• **WHAT IS NEEDED**
Go through the records and copy each line where the word "DEPTH" occurs.

• **RECORDS FOR PROCESSING**
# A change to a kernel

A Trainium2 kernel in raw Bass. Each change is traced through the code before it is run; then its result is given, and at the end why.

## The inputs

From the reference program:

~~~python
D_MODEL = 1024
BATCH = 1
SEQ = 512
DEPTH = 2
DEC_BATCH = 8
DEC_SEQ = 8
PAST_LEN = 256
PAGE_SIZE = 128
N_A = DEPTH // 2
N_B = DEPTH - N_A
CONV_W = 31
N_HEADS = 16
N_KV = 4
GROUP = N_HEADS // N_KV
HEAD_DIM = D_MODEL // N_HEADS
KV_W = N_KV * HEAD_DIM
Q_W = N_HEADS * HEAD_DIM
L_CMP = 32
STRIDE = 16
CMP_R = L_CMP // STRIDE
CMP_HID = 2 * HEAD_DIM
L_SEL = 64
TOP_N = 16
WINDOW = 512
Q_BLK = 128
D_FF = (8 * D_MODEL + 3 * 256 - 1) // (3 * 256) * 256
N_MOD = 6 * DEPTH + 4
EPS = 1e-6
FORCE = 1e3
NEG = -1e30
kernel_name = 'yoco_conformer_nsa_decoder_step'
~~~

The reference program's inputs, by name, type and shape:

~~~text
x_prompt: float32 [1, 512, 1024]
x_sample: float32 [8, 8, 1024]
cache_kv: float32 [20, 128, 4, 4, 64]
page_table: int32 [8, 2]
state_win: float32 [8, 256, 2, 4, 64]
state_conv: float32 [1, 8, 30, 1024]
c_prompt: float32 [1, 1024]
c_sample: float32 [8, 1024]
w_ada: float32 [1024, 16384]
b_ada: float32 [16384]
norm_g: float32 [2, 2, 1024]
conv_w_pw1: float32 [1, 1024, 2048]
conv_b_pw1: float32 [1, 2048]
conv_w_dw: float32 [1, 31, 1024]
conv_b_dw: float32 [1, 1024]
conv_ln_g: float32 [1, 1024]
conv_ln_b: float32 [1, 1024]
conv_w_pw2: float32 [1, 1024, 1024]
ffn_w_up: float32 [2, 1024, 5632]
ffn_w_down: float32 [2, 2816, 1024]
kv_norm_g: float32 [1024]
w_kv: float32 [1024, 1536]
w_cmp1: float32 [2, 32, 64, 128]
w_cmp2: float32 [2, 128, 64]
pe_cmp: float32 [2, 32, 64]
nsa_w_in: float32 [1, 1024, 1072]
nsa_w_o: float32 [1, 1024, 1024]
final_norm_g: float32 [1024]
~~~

• **REPLY**
DEPTH = 2
N_A = DEPTH // 2
N_B = DEPTH - N_A
N_MOD = 6 * DEPTH + 4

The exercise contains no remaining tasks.